REQUIRED ACTION: Below are the records; copy exactly the stretch from the line containing "5. Are columns" through the line containing "7. Softplus: max(z,0)+ln(1+exp(-|z|)).", both ends included, and nothing else.

· · · ·

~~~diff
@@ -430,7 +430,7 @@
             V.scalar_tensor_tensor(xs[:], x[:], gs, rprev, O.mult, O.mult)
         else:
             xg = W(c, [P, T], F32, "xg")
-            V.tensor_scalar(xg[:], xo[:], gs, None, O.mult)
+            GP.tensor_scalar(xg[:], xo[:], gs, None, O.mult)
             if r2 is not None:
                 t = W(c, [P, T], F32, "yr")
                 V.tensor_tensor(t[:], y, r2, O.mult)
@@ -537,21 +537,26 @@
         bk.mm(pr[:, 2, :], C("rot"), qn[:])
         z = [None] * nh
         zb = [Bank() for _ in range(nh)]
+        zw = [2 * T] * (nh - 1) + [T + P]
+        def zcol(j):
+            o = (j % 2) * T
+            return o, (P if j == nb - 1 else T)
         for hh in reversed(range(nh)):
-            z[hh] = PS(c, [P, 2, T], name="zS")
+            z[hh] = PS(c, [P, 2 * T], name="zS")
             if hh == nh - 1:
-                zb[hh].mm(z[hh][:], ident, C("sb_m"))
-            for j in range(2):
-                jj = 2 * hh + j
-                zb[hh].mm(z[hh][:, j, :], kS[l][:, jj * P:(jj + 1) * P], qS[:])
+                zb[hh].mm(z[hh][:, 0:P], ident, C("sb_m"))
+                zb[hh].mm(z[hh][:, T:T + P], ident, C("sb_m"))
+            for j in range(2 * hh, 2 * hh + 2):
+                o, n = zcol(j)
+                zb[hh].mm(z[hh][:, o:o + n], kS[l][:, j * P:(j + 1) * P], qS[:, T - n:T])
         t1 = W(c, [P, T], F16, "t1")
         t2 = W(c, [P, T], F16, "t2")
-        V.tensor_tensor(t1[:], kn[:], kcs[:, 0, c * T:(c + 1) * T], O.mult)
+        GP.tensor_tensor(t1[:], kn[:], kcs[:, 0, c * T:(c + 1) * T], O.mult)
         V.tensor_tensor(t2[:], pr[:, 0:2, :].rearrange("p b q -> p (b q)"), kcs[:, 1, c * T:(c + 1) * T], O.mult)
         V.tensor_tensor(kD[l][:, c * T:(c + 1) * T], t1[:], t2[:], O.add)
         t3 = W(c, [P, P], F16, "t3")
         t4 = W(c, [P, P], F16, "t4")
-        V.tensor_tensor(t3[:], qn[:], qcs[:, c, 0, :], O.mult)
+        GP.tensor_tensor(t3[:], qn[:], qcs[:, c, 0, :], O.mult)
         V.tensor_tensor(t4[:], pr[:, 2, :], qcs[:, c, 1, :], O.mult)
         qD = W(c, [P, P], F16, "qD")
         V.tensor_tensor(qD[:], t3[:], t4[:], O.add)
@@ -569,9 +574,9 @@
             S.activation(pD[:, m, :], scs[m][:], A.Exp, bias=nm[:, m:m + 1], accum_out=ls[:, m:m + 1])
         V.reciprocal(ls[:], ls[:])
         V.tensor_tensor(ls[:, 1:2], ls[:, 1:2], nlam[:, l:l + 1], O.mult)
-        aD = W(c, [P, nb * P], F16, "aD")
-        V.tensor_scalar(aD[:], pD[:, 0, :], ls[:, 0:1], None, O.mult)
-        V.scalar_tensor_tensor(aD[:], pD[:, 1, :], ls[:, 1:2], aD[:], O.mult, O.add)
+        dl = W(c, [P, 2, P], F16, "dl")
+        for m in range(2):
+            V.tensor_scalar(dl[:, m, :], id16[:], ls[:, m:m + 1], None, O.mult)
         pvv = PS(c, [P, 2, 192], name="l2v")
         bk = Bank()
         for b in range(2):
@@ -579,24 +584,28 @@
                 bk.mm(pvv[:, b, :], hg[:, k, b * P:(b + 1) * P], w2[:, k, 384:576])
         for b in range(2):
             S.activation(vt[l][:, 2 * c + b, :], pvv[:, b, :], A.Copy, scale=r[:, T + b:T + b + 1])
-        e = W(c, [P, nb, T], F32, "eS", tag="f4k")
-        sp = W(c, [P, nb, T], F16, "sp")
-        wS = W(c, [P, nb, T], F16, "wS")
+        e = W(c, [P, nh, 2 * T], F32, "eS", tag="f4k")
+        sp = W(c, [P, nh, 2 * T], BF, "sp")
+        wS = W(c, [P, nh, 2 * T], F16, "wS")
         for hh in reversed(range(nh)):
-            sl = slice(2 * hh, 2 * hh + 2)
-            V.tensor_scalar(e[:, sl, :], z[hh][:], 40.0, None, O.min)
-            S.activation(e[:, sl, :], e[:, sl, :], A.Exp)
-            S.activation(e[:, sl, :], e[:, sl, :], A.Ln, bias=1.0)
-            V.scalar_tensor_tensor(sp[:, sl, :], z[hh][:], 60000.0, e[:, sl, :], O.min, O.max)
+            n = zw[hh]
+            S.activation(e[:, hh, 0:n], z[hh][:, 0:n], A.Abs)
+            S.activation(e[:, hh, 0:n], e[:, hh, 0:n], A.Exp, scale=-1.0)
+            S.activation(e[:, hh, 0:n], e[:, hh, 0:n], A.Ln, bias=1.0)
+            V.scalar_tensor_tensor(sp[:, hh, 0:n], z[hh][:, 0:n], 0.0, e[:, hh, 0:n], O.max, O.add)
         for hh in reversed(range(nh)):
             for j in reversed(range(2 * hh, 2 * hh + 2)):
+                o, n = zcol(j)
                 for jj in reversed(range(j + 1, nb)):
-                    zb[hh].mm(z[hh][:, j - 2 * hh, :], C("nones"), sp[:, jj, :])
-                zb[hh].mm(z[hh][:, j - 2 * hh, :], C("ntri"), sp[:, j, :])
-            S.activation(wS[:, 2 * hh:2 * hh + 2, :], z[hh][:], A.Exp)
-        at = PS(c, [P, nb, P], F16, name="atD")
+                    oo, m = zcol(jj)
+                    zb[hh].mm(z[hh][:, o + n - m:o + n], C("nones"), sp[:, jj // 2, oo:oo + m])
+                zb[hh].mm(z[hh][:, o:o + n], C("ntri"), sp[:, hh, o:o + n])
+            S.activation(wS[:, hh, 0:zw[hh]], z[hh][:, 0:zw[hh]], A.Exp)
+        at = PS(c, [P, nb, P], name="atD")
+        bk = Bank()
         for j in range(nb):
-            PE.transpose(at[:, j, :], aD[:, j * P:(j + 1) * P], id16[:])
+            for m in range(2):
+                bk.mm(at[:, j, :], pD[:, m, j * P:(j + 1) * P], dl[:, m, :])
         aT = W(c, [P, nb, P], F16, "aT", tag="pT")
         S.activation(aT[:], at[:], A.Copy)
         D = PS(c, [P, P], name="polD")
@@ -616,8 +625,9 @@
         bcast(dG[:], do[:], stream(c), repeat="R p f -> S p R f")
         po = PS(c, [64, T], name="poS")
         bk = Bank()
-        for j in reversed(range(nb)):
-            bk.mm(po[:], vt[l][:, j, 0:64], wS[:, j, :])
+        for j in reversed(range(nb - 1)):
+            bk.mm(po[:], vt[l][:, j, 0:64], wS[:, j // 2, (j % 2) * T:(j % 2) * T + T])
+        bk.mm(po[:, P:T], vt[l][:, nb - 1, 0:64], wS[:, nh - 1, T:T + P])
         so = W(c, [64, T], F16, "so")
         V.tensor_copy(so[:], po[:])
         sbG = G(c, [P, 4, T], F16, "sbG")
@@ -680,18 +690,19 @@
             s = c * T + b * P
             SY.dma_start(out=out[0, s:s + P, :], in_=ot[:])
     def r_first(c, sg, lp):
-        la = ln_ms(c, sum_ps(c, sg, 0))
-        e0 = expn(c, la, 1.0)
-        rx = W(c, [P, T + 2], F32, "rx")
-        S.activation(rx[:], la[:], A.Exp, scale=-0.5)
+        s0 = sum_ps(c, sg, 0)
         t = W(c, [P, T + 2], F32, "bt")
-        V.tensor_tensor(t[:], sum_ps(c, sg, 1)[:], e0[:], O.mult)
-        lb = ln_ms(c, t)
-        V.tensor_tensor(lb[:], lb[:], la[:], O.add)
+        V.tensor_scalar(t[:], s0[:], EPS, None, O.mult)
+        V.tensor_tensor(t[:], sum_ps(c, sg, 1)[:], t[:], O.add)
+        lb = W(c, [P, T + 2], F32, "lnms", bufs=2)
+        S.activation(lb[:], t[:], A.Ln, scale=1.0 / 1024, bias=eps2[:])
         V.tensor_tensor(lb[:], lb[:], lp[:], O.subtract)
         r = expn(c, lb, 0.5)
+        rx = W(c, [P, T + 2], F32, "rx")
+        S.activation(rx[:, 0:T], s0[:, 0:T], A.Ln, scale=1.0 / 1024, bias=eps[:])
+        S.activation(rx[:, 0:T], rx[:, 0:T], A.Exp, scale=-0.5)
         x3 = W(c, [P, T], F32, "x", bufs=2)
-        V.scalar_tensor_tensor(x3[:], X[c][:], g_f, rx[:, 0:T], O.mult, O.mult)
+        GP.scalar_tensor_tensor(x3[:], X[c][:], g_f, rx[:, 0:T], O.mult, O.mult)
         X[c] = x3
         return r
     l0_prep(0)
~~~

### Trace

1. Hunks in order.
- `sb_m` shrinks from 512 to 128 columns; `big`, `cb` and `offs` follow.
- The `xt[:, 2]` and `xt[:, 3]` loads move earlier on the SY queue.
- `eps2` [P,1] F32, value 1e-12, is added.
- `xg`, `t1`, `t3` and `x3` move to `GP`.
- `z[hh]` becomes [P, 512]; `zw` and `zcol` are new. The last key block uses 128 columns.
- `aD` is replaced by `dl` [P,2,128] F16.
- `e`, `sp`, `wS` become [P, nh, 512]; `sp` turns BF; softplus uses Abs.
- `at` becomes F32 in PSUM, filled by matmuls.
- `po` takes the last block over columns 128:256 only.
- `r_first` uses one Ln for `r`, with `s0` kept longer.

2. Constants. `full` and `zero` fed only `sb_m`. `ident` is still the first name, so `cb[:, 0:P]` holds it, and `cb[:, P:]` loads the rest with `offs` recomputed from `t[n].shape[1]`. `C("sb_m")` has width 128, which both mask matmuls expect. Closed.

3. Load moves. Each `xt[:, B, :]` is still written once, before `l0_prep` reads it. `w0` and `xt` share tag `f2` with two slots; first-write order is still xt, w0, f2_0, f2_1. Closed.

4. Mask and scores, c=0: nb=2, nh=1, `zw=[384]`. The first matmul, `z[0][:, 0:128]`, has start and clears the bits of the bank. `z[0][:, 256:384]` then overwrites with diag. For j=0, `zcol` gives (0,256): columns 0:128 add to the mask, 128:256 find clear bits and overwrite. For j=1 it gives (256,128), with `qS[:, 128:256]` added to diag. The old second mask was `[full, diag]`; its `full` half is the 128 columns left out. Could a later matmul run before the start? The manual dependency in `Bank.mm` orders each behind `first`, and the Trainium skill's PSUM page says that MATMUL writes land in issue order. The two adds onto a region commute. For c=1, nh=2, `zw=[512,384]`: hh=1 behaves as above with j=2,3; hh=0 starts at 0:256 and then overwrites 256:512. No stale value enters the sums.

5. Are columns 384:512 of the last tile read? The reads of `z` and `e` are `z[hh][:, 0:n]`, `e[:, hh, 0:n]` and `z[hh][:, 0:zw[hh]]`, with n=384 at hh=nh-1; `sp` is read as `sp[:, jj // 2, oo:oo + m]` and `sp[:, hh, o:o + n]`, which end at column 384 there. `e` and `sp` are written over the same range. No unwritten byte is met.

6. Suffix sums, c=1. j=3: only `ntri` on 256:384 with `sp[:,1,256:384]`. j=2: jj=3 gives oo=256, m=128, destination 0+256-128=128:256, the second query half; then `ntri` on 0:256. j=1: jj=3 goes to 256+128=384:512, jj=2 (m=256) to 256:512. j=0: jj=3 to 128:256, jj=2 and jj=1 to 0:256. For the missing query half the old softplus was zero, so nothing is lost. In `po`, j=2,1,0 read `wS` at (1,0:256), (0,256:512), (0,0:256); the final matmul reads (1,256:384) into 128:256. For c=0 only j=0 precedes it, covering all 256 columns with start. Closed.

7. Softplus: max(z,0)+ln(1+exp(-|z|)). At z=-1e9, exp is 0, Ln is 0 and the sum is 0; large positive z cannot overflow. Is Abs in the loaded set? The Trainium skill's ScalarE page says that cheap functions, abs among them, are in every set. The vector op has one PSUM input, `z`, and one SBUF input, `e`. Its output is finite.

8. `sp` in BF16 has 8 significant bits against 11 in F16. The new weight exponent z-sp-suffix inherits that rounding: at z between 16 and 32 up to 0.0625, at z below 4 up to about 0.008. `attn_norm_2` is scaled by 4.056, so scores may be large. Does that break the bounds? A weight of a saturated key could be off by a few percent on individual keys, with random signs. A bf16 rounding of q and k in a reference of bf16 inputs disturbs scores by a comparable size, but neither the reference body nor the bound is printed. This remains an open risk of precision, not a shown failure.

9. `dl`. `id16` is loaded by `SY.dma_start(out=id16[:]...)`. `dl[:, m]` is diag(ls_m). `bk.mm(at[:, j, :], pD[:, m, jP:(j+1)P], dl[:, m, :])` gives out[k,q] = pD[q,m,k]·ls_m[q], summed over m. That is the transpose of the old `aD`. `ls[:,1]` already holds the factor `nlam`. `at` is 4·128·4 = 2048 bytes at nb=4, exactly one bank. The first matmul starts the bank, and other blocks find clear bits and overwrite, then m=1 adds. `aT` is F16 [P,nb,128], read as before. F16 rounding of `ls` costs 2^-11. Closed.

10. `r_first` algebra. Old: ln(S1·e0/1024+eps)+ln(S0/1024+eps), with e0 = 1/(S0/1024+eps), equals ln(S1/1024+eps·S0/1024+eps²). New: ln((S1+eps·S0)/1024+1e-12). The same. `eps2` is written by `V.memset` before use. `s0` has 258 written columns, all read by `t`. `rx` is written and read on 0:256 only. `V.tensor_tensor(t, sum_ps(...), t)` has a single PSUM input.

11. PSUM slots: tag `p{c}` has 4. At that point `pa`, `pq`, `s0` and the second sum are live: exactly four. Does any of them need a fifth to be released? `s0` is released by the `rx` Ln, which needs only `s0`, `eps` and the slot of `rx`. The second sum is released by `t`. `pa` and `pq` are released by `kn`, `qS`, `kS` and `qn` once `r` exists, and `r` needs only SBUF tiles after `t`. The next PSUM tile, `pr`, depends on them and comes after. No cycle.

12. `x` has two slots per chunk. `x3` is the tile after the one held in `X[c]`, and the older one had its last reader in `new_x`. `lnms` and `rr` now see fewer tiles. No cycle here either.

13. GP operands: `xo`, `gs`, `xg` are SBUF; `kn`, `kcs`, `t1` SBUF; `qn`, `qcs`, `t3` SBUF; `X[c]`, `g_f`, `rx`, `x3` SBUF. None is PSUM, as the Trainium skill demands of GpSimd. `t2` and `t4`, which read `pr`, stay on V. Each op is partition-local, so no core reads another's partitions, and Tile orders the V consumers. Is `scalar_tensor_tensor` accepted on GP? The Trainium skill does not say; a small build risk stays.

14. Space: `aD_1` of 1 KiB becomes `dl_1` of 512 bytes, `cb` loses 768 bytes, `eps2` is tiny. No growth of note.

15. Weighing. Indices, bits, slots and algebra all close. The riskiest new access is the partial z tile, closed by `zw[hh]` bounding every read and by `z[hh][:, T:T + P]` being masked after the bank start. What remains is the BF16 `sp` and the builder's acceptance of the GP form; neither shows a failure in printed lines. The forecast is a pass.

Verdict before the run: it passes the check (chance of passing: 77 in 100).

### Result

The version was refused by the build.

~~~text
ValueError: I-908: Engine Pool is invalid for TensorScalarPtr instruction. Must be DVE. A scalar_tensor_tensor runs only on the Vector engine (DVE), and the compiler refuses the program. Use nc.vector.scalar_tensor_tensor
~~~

· · · ·

YOUR SOLUTION:
5. Are columns 384:512 of the last tile read? The reads of `z` and `e` are `z[hh][:, 0:n]`, `e[:, hh, 0:n]` and `z[hh][:, 0:zw[hh]]`, with n=384 at hh=nh-1; `sp` is read as `sp[:, jj // 2, oo:oo + m]` and `sp[:, hh, o:o + n]`, which end at column 384 there. `e` and `sp` are written over the same range. No unwritten byte is met.

6. Suffix sums, c=1. j=3: only `ntri` on 256:384 with `sp[:,1,256:384]`. j=2: jj=3 gives oo=256, m=128, destination 0+256-128=128:256, the second query half; then `ntri` on 0:256. j=1: jj=3 goes to 256+128=384:512, jj=2 (m=256) to 256:512. j=0: jj=3 to 128:256, jj=2 and jj=1 to 0:256. For the missing query half the old softplus was zero, so nothing is lost. In `po`, j=2,1,0 read `wS` at (1,0:256), (0,256:512), (0,0:256); the final matmul reads (1,256:384) into 128:256. For c=0 only j=0 precedes it, covering all 256 columns with start. Closed.

7. Softplus: max(z,0)+ln(1+exp(-|z|)). At z=-1e9, exp is 0, Ln is 0 and the sum is 0; large positive z cannot overflow. Is Abs in the loaded set? The Trainium skill's ScalarE page says that cheap functions, abs among them, are in every set. The vector op has one PSUM input, `z`, and one SBUF input, `e`. Its output is finite.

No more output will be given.